[What you need to do] Reproduce exactly the lines that run from the start of the records below to the line with "[128, 3, 64])", inclusive.
· · · · · · ·
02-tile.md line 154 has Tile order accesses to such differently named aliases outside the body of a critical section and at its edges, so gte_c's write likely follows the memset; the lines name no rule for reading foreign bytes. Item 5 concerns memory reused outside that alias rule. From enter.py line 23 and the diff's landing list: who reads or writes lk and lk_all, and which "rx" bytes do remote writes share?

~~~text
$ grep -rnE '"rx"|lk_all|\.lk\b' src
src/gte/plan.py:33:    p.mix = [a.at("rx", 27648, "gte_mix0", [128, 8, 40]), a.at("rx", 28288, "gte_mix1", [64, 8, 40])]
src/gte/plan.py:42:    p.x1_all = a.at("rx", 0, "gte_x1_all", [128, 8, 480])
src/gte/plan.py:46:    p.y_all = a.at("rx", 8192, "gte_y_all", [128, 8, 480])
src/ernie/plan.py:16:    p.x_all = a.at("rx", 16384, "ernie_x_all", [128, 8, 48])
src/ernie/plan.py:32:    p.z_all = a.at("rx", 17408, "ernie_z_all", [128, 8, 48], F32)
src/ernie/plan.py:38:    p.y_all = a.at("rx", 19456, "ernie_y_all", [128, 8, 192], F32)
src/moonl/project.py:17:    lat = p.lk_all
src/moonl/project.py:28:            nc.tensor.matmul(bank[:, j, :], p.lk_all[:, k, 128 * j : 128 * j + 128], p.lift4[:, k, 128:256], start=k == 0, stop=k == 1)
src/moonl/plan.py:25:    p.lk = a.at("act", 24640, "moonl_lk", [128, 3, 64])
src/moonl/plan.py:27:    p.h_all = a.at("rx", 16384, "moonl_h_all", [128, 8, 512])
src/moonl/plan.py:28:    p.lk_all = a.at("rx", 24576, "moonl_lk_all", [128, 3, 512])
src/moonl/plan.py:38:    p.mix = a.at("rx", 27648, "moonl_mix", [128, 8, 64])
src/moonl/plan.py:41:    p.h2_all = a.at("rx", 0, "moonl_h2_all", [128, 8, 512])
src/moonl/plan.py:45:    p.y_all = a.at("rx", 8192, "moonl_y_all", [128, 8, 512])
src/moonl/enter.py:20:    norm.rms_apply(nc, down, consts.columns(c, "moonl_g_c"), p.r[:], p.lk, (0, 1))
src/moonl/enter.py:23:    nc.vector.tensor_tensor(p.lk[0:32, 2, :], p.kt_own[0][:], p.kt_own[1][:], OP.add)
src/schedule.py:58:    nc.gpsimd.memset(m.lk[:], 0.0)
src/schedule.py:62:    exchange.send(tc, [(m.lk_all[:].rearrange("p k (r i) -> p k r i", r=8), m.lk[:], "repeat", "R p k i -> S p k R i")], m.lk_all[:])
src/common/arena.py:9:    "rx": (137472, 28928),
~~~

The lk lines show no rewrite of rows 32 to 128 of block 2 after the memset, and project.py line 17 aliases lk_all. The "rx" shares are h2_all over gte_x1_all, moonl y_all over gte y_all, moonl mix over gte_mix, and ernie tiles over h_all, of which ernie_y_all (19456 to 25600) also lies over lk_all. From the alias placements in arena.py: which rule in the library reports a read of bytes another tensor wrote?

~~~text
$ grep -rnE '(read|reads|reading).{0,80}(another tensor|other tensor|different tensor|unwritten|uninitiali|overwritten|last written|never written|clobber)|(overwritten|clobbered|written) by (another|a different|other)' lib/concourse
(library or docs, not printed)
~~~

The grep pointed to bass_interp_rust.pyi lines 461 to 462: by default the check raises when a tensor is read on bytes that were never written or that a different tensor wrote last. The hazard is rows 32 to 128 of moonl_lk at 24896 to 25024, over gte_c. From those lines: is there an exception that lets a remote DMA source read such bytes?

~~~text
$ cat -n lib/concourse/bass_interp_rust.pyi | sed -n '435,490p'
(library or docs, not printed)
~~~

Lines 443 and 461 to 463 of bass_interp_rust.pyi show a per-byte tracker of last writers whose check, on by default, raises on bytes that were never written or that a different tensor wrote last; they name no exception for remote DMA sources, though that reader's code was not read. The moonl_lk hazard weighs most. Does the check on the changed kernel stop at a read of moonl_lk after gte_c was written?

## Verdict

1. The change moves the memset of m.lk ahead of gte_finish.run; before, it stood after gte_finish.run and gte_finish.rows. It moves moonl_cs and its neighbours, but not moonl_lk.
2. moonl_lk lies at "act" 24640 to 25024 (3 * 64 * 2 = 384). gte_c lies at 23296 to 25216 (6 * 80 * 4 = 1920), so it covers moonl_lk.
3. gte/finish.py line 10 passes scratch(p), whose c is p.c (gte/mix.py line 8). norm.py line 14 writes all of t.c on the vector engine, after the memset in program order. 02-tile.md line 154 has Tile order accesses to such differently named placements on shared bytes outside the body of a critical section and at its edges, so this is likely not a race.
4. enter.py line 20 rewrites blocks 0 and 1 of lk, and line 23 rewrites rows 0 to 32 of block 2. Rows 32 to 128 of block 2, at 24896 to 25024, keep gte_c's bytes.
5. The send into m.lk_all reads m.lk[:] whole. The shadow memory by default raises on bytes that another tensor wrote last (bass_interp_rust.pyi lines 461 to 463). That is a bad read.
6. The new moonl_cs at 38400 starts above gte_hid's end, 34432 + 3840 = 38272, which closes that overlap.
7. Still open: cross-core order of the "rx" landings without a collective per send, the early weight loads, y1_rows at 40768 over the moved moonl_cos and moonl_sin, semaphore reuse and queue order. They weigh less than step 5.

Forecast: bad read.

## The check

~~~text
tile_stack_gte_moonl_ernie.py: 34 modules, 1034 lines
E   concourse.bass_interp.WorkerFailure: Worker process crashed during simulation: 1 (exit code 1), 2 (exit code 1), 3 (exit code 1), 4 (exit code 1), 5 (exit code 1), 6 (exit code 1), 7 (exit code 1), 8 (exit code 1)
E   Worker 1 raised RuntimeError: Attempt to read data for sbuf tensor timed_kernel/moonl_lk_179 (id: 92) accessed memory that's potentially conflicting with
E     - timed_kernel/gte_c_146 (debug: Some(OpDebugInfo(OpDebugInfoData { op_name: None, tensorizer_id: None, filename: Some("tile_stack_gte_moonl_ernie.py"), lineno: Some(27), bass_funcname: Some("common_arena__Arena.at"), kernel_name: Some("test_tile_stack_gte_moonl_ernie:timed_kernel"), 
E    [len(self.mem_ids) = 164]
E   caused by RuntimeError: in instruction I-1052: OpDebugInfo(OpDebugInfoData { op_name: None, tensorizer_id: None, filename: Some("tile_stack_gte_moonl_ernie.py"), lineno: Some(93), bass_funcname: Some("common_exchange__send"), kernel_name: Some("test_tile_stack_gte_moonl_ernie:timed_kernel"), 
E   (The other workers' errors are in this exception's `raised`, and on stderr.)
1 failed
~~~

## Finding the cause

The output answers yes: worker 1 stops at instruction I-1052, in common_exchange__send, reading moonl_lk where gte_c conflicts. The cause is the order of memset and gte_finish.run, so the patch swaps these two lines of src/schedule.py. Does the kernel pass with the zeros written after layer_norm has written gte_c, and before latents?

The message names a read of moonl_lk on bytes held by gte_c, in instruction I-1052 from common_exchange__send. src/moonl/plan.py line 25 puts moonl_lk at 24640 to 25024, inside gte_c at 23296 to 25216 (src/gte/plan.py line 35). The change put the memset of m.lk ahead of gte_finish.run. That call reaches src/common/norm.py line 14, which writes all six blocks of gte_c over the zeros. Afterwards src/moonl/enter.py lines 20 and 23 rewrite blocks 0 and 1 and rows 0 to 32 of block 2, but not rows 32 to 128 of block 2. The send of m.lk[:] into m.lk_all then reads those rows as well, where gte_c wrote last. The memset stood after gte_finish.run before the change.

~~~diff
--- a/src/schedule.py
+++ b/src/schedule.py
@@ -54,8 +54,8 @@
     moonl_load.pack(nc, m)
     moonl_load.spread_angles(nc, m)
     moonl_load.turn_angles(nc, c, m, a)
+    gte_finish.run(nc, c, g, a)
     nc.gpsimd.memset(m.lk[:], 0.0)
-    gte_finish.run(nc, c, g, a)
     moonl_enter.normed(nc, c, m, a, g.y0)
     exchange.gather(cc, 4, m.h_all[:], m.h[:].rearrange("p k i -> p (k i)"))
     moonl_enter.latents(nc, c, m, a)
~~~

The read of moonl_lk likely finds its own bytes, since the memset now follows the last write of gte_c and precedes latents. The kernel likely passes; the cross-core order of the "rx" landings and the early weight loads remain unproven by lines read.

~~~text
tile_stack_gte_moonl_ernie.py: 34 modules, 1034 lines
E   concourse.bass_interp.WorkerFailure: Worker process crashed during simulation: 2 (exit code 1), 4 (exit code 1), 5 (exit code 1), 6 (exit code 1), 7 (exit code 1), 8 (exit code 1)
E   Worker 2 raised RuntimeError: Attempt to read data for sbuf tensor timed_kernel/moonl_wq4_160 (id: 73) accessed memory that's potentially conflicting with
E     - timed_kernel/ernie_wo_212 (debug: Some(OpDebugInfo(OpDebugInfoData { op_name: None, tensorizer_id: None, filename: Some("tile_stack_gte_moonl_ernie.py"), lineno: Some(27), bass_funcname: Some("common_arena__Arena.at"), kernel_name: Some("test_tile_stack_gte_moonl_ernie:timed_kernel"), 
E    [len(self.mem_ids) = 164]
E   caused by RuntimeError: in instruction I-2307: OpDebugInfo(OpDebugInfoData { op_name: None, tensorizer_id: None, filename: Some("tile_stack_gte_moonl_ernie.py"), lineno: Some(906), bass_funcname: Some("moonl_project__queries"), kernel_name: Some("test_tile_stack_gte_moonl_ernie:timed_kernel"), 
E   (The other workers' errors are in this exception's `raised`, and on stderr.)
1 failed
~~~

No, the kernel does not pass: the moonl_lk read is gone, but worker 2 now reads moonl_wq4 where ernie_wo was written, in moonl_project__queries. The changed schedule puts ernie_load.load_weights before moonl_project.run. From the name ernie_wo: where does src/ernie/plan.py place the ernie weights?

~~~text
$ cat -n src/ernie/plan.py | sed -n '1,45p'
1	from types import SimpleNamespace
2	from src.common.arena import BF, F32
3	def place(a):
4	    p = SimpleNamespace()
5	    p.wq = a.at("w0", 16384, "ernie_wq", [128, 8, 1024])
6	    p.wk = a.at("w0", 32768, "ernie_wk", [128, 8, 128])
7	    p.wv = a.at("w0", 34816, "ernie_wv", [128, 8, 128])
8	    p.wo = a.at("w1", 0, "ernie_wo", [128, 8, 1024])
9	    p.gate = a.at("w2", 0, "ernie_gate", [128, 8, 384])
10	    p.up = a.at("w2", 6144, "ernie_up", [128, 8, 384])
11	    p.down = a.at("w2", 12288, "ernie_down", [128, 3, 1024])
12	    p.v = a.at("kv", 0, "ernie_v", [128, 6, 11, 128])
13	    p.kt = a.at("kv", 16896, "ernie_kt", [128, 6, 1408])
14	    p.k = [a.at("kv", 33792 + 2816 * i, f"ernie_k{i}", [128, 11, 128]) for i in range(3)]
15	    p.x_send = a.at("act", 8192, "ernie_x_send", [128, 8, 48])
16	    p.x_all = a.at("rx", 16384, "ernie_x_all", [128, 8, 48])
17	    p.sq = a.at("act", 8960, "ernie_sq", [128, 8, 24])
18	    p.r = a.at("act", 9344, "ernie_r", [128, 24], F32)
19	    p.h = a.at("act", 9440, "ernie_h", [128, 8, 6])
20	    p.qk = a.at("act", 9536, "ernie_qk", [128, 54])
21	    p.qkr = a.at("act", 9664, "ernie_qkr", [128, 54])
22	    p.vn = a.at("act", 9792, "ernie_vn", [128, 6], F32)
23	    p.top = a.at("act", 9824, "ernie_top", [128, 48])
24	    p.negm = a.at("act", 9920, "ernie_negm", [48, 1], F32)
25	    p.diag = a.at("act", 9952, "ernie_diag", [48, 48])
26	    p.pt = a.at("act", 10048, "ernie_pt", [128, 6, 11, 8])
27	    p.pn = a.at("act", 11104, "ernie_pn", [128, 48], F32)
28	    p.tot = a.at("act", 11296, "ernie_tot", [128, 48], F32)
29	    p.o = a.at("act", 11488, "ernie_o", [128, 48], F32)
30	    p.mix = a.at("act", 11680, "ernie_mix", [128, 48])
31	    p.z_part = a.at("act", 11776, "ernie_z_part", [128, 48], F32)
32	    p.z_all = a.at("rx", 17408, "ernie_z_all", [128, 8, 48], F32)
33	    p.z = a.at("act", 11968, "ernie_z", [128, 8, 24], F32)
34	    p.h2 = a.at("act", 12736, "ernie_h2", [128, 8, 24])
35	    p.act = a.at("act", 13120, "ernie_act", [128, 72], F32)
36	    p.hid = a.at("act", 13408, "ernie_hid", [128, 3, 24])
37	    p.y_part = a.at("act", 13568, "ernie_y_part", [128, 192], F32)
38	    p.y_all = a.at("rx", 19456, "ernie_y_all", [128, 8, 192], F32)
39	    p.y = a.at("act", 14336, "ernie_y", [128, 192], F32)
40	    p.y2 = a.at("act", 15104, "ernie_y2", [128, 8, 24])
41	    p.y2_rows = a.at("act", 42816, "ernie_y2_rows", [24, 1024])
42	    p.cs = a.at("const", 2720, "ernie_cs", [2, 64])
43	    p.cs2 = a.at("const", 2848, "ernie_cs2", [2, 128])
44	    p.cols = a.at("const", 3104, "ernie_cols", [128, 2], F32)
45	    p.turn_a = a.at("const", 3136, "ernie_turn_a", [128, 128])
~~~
· · · · · · ·
[Reply]
02-tile.md line 154 has Tile order accesses to such differently named aliases outside the body of a critical section and at its edges, so gte_c's write likely follows the memset; the lines name no rule for reading foreign bytes. Item 5 concerns memory reused outside that alias rule. From enter.py line 23 and the diff's landing list: who reads or writes lk and lk_all, and which "rx" bytes do remote writes share?

~~~text
$ grep -rnE '"rx"|lk_all|\.lk\b' src
src/gte/plan.py:33:    p.mix = [a.at("rx", 27648, "gte_mix0", [128, 8, 40]), a.at("rx", 28288, "gte_mix1", [64, 8, 40])]
src/gte/plan.py:42:    p.x1_all = a.at("rx", 0, "gte_x1_all", [128, 8, 480])
src/gte/plan.py:46:    p.y_all = a.at("rx", 8192, "gte_y_all", [128, 8, 480])
src/ernie/plan.py:16:    p.x_all = a.at("rx", 16384, "ernie_x_all", [128, 8, 48])
src/ernie/plan.py:32:    p.z_all = a.at("rx", 17408, "ernie_z_all", [128, 8, 48], F32)
src/ernie/plan.py:38:    p.y_all = a.at("rx", 19456, "ernie_y_all", [128, 8, 192], F32)
src/moonl/project.py:17:    lat = p.lk_all
src/moonl/project.py:28:            nc.tensor.matmul(bank[:, j, :], p.lk_all[:, k, 128 * j : 128 * j + 128], p.lift4[:, k, 128:256], start=k == 0, stop=k == 1)
src/moonl/plan.py:25:    p.lk = a.at("act", 24640, "moonl_lk", [128, 3, 64])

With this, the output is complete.